■ Task description:
Exactly the lines below from the one with "t in range(2)]" up to and including the one with "g.tensor_tensor(gg, d, self.nal, op=OP.mult)" make up the answer, with nothing else added.

-------- Provided data

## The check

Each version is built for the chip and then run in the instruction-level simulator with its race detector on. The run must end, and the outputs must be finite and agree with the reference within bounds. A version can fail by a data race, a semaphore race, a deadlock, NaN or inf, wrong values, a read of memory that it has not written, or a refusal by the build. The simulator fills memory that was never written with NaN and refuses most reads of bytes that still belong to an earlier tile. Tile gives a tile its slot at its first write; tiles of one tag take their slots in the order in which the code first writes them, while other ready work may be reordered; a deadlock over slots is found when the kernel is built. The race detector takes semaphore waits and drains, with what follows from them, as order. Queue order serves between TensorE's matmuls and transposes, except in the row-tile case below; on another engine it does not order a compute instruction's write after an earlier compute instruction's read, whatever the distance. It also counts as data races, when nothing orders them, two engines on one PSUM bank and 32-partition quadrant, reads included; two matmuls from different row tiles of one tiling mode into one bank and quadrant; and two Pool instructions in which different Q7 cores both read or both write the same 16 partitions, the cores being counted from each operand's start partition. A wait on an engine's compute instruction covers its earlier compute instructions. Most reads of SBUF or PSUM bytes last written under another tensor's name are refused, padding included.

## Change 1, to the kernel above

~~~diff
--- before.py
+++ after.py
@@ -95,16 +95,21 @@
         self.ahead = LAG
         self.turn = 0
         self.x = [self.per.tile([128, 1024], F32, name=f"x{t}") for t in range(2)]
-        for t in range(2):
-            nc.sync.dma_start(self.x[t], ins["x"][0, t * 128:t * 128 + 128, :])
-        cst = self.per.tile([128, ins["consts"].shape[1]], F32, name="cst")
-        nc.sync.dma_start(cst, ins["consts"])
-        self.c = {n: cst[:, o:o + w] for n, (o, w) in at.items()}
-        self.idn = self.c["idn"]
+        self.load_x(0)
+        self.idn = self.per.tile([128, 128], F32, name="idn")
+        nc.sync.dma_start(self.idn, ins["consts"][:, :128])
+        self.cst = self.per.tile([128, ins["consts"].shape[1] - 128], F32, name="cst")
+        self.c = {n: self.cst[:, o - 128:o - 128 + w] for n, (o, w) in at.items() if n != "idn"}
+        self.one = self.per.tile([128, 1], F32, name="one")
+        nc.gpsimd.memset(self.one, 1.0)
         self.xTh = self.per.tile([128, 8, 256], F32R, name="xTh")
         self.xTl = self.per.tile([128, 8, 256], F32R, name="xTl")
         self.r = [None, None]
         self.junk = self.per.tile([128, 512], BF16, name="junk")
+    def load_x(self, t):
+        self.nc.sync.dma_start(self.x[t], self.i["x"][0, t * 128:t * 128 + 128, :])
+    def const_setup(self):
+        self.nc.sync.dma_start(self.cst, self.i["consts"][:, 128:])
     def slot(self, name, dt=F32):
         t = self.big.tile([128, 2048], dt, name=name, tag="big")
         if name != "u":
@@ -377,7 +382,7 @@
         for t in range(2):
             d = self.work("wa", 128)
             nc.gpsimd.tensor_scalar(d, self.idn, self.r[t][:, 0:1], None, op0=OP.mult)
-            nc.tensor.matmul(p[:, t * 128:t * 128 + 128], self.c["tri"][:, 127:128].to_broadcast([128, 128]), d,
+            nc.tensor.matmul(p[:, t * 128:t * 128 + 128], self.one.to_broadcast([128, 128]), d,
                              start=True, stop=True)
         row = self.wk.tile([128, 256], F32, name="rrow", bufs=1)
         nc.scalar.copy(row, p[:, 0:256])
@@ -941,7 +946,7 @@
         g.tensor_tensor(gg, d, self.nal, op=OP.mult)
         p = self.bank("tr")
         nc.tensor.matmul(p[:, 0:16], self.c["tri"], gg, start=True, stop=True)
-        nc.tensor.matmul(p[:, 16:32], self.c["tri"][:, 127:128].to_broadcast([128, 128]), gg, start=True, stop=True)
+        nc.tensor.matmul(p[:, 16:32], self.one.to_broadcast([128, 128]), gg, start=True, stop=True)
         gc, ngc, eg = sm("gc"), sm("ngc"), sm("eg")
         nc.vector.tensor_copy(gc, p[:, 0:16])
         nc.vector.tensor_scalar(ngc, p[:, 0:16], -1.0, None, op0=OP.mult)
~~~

----------------
-------- Provided data

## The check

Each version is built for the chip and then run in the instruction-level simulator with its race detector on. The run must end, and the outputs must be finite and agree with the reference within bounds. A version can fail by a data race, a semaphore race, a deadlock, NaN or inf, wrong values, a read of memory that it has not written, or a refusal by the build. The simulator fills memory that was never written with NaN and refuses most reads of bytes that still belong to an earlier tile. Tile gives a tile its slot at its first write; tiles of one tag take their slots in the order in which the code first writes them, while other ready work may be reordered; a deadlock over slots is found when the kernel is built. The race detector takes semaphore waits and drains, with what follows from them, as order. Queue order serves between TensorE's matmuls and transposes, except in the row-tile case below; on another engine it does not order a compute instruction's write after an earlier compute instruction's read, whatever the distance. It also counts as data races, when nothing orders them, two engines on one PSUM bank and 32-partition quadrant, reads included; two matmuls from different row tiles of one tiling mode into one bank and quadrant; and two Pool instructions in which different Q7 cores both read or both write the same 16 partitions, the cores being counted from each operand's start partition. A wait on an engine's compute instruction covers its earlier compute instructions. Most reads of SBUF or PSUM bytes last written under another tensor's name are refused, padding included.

----------------

■ Output for this task:
         self.x = [self.per.tile([128, 1024], F32, name=f"x{t}") for t in range(2)]
-        for t in range(2):
-            nc.sync.dma_start(self.x[t], ins["x"][0, t * 128:t * 128 + 128, :])
-        cst = self.per.tile([128, ins["consts"].shape[1]], F32, name="cst")
-        nc.sync.dma_start(cst, ins["consts"])
-        self.c = {n: cst[:, o:o + w] for n, (o, w) in at.items()}
-        self.idn = self.c["idn"]
+        self.load_x(0)
+        self.idn = self.per.tile([128, 128], F32, name="idn")
+        nc.sync.dma_start(self.idn, ins["consts"][:, :128])
+        self.cst = self.per.tile([128, ins["consts"].shape[1] - 128], F32, name="cst")
+        self.c = {n: self.cst[:, o - 128:o - 128 + w] for n, (o, w) in at.items() if n != "idn"}
+        self.one = self.per.tile([128, 1], F32, name="one")
+        nc.gpsimd.memset(self.one, 1.0)
         self.xTh = self.per.tile([128, 8, 256], F32R, name="xTh")
         self.xTl = self.per.tile([128, 8, 256], F32R, name="xTl")
         self.r = [None, None]
         self.junk = self.per.tile([128, 512], BF16, name="junk")
+    def load_x(self, t):
+        self.nc.sync.dma_start(self.x[t], self.i["x"][0, t * 128:t * 128 + 128, :])
+    def const_setup(self):
+        self.nc.sync.dma_start(self.cst, self.i["consts"][:, 128:])
     def slot(self, name, dt=F32):
         t = self.big.tile([128, 2048], dt, name=name, tag="big")
         if name != "u":
@@ -377,7 +382,7 @@
         for t in range(2):
             d = self.work("wa", 128)
             nc.gpsimd.tensor_scalar(d, self.idn, self.r[t][:, 0:1], None, op0=OP.mult)
-            nc.tensor.matmul(p[:, t * 128:t * 128 + 128], self.c["tri"][:, 127:128].to_broadcast([128, 128]), d,
+            nc.tensor.matmul(p[:, t * 128:t * 128 + 128], self.one.to_broadcast([128, 128]), d,
                              start=True, stop=True)
         row = self.wk.tile([128, 256], F32, name="rrow", bufs=1)
         nc.scalar.copy(row, p[:, 0:256])
@@ -941,7 +946,7 @@
         g.tensor_tensor(gg, d, self.nal, op=OP.mult)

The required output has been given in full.